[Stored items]
· · · · ·
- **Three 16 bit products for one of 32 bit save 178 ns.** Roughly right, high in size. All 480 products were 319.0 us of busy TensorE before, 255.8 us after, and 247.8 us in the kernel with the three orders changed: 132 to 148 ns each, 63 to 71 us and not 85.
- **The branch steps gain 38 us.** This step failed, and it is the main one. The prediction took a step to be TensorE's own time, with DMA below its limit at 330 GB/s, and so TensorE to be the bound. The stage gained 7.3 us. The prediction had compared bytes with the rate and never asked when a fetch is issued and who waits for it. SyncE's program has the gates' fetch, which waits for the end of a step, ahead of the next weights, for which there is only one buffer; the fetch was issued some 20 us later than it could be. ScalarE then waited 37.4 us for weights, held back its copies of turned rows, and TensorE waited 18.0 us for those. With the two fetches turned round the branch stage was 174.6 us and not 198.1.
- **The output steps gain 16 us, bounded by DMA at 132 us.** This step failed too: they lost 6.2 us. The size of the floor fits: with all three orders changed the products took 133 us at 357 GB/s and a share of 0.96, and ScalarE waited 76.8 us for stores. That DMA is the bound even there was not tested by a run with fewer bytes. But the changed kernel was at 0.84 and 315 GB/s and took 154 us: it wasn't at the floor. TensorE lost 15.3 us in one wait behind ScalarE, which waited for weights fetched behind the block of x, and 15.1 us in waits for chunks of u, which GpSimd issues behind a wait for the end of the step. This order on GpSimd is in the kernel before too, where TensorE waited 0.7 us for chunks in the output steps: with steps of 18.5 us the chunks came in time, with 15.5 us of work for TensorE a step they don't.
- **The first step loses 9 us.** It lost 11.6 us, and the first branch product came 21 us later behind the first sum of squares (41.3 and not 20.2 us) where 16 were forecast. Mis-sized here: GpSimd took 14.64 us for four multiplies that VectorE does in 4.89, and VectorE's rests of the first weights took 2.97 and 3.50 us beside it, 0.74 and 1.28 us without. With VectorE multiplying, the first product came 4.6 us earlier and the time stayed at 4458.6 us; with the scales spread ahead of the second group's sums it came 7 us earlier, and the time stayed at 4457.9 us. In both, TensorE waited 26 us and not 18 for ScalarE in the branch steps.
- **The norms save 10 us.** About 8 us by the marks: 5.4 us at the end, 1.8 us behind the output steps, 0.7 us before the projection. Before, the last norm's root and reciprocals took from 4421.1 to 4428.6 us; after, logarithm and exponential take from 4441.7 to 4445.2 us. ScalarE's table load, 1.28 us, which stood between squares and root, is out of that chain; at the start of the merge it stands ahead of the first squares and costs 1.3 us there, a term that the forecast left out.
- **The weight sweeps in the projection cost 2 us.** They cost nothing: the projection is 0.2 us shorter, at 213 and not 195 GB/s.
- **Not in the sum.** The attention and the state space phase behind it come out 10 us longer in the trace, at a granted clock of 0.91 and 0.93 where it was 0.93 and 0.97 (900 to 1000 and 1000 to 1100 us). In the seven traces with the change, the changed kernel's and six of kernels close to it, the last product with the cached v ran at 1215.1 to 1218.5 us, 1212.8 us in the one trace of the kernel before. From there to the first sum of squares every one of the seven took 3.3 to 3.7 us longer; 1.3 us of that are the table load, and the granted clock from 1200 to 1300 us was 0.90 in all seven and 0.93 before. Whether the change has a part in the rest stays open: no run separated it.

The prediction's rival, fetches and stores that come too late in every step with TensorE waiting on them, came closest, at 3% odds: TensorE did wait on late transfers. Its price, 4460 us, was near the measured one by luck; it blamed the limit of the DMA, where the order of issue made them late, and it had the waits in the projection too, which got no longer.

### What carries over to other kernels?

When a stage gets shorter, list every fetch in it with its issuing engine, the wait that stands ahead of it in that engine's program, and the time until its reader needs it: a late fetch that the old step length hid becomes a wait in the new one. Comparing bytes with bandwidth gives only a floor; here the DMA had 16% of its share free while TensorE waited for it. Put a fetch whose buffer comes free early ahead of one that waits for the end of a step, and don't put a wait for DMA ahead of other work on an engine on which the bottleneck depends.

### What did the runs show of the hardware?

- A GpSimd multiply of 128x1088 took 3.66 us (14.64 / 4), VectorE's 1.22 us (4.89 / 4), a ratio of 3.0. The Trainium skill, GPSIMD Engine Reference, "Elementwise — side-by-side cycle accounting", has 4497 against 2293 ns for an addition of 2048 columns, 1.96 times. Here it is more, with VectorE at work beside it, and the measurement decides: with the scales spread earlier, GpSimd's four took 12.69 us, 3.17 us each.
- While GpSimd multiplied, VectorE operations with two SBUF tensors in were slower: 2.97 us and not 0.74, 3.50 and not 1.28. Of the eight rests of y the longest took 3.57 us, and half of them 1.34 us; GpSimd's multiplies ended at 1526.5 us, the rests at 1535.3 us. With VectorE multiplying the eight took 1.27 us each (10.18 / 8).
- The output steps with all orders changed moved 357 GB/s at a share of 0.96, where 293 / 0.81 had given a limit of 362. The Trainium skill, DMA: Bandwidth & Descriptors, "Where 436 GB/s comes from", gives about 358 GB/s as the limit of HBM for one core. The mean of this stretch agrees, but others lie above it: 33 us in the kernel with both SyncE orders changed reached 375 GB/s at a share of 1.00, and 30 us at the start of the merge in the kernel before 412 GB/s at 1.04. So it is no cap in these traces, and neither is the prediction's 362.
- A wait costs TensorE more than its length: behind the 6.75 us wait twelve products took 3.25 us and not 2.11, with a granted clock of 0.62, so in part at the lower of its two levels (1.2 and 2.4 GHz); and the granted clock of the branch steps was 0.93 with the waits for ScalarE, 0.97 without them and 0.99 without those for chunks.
· · · · ·
ASSIGNMENT> From the entries above, list each line with "What" in it.

PROBLEM SOLUTION>
### What carries over to other kernels?
### What did the runs show of the hardware?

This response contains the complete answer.